* **What the task asks**:
Write out exactly the lines of the material below, beginning at the top and ending at the line that contains "Before step 26".

* **Dataset records**:
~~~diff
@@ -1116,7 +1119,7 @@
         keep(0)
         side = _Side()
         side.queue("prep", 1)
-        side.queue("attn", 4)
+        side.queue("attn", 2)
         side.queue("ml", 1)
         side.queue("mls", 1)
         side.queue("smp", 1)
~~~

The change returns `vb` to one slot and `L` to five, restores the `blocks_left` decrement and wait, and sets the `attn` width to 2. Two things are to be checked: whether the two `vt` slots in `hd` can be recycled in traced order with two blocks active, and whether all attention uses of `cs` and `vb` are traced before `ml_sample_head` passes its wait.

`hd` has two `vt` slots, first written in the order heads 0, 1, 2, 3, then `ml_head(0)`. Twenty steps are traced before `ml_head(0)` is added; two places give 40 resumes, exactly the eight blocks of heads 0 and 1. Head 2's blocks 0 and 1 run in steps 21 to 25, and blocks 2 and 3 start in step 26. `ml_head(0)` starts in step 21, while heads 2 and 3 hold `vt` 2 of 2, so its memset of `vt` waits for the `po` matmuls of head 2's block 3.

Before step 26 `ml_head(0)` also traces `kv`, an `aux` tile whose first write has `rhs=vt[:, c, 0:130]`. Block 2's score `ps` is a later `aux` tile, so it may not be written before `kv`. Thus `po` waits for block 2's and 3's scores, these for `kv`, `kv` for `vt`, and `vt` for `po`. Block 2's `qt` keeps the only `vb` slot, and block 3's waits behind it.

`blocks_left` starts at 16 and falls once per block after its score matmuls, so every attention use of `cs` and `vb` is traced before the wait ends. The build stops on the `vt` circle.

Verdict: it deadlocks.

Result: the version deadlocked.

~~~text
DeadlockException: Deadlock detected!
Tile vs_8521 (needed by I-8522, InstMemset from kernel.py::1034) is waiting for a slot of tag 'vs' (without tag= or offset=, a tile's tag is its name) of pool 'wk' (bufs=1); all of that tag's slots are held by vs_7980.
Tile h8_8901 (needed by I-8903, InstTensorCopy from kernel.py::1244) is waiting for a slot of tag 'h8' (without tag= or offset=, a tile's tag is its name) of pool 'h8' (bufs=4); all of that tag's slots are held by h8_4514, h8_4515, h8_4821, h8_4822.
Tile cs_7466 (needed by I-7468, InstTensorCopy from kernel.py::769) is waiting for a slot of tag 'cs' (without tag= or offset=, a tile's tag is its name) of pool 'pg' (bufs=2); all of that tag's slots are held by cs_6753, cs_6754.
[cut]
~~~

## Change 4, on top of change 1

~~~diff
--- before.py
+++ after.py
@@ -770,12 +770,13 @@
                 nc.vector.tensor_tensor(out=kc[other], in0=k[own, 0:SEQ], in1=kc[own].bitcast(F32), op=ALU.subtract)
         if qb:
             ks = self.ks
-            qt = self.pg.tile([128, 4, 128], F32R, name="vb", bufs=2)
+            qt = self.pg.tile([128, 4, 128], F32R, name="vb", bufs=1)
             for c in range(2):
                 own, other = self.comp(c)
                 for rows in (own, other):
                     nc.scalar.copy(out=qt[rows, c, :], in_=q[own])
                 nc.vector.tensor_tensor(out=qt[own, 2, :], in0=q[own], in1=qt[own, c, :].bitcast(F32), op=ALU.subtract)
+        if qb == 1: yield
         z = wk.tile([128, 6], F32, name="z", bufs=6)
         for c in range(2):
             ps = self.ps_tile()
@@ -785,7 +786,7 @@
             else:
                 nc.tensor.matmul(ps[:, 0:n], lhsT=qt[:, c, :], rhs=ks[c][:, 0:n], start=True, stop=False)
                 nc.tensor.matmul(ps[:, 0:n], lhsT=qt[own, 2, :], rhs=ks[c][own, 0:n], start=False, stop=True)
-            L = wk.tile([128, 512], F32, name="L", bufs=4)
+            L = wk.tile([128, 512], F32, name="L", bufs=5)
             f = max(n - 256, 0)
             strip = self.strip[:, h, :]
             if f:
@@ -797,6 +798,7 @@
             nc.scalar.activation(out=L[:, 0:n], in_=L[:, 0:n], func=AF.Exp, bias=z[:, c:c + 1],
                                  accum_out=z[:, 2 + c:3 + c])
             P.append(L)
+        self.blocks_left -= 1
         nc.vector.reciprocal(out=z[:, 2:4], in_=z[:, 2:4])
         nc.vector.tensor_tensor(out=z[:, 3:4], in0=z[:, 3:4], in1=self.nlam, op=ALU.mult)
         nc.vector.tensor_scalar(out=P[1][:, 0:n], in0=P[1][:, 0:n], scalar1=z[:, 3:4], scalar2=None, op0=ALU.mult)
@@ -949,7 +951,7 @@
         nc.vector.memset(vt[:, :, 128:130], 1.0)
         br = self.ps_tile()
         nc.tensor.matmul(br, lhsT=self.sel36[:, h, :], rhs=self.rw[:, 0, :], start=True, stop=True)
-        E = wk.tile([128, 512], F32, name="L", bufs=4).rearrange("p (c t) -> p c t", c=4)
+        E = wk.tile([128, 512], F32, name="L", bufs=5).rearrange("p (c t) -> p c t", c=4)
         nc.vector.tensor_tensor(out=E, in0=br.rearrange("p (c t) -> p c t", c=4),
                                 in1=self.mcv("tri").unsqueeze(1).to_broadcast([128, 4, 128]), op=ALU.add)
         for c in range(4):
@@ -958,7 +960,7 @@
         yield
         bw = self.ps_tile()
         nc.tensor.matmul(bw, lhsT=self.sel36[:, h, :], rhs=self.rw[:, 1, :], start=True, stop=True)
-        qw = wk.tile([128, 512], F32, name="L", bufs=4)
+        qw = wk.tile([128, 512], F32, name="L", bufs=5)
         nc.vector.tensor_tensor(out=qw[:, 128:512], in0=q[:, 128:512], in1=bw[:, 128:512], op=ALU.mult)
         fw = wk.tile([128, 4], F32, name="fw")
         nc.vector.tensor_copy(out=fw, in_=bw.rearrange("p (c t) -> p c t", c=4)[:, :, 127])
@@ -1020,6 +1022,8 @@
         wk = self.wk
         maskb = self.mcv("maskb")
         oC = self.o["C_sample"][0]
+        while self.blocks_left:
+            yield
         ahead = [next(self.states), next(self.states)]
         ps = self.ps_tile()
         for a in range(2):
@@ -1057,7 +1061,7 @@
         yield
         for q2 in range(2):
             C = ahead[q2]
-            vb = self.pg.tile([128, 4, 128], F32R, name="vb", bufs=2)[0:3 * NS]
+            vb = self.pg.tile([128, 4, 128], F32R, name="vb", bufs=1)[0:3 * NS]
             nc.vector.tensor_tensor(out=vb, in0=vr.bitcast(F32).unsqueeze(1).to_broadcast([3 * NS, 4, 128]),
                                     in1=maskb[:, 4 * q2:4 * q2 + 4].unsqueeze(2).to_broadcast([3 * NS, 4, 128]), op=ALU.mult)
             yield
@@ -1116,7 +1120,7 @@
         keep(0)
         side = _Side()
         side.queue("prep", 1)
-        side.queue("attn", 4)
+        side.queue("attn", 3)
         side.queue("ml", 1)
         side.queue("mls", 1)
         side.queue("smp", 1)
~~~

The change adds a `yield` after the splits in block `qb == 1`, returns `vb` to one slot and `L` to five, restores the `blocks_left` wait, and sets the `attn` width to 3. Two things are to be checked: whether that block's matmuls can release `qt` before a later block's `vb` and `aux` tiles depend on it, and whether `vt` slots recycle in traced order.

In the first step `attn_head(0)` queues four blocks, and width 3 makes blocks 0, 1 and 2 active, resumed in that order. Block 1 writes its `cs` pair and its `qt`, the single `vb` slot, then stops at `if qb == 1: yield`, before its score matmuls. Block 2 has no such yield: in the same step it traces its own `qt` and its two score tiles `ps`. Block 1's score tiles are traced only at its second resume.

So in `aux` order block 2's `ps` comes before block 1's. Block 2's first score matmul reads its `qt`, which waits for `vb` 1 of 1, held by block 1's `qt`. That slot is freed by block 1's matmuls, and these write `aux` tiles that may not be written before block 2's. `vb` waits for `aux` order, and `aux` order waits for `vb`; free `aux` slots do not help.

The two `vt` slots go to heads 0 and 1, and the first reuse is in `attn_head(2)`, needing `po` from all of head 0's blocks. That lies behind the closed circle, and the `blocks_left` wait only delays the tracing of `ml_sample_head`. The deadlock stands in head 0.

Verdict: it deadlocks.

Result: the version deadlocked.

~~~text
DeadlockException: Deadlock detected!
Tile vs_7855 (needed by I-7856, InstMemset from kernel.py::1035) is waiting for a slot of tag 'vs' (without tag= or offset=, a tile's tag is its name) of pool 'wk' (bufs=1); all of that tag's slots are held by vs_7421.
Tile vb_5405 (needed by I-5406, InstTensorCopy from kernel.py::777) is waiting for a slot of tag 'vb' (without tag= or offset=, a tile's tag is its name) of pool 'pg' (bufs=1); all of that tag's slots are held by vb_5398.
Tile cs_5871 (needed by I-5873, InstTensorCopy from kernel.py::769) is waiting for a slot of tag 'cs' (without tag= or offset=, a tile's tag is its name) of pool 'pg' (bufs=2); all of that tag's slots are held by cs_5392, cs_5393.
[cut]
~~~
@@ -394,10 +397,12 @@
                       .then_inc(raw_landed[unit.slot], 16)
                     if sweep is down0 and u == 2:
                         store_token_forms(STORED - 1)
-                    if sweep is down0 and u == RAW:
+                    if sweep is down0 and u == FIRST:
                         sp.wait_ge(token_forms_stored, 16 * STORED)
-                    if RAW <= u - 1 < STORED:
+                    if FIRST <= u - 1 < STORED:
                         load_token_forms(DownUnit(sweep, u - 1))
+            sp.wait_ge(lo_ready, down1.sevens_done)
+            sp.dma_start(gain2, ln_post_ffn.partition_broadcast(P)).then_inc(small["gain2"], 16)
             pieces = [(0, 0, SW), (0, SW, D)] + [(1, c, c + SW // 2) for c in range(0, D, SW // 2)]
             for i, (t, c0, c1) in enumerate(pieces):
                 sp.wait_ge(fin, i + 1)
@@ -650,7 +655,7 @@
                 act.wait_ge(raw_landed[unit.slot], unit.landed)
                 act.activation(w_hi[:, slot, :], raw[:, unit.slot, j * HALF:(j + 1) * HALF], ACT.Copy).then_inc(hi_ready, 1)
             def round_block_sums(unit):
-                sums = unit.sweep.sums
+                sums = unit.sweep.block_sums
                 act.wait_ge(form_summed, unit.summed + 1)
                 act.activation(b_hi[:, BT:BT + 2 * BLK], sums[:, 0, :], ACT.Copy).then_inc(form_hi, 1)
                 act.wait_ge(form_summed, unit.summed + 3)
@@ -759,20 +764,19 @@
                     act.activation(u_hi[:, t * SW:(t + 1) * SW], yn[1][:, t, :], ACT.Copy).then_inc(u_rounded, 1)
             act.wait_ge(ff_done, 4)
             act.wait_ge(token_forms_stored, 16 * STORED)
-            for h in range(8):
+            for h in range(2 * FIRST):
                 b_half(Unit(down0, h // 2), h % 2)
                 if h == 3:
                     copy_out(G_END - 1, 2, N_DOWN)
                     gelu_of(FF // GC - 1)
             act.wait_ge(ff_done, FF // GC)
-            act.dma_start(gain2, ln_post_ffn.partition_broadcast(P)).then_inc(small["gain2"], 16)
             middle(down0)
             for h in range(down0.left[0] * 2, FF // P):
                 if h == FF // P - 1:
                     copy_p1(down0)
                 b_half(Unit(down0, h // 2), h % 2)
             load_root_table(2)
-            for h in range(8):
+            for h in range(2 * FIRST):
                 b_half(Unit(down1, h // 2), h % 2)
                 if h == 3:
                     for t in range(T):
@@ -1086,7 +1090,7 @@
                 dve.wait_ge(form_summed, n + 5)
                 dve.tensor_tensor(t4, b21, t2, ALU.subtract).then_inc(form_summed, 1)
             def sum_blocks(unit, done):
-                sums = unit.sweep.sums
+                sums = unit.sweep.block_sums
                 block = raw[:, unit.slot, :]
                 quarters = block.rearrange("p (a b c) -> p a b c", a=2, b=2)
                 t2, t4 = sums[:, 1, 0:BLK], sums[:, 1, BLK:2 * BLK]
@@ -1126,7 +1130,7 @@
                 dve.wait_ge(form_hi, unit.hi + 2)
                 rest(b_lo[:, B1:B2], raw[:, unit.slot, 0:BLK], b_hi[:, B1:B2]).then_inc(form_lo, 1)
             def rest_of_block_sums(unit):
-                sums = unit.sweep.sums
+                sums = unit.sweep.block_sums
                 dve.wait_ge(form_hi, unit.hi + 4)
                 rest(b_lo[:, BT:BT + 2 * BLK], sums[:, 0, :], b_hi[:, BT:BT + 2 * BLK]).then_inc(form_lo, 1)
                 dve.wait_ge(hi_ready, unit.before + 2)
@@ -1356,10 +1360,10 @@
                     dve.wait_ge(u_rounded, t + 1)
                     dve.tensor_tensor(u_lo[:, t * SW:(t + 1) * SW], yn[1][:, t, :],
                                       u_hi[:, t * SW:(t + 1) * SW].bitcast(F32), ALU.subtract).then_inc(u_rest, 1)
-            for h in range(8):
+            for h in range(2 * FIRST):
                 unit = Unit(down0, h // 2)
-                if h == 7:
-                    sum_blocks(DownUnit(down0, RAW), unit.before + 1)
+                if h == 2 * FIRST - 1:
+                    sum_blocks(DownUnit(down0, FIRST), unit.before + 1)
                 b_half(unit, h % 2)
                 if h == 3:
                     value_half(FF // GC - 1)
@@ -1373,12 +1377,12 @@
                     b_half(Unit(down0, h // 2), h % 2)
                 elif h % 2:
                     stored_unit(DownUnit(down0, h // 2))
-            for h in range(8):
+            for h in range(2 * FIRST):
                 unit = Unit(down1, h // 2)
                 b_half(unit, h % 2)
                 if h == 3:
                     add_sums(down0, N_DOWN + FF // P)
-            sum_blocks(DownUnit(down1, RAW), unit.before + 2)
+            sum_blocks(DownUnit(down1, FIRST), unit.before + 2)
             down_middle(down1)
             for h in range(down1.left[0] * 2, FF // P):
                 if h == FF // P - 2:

* **Answer space**:
~~~diff
@@ -1116,7 +1119,7 @@
         keep(0)
         side = _Side()
         side.queue("prep", 1)
-        side.queue("attn", 4)
+        side.queue("attn", 2)
         side.queue("ml", 1)
         side.queue("mls", 1)
         side.queue("smp", 1)
~~~

The change returns `vb` to one slot and `L` to five, restores the `blocks_left` decrement and wait, and sets the `attn` width to 2. Two things are to be checked: whether the two `vt` slots in `hd` can be recycled in traced order with two blocks active, and whether all attention uses of `cs` and `vb` are traced before `ml_sample_head` passes its wait.

`hd` has two `vt` slots, first written in the order heads 0, 1, 2, 3, then `ml_head(0)`. Twenty steps are traced before `ml_head(0)` is added; two places give 40 resumes, exactly the eight blocks of heads 0 and 1. Head 2's blocks 0 and 1 run in steps 21 to 25, and blocks 2 and 3 start in step 26. `ml_head(0)` starts in step 21, while heads 2 and 3 hold `vt` 2 of 2, so its memset of `vt` waits for the `po` matmuls of head 2's block 3.

Before step 26 `ml_head(0)` also traces `kv`, an `aux` tile whose first write has `rhs=vt[:, c, 0:130]`. Block 2's score `ps` is a later `aux` tile, so it may not be written before `kv`. Thus `po` waits for block 2's and 3's scores, these for `kv`, `kv` for `vt`, and `vt` for `po`. Block 2's `qt` keeps the only `vb` slot, and block 3's waits behind it.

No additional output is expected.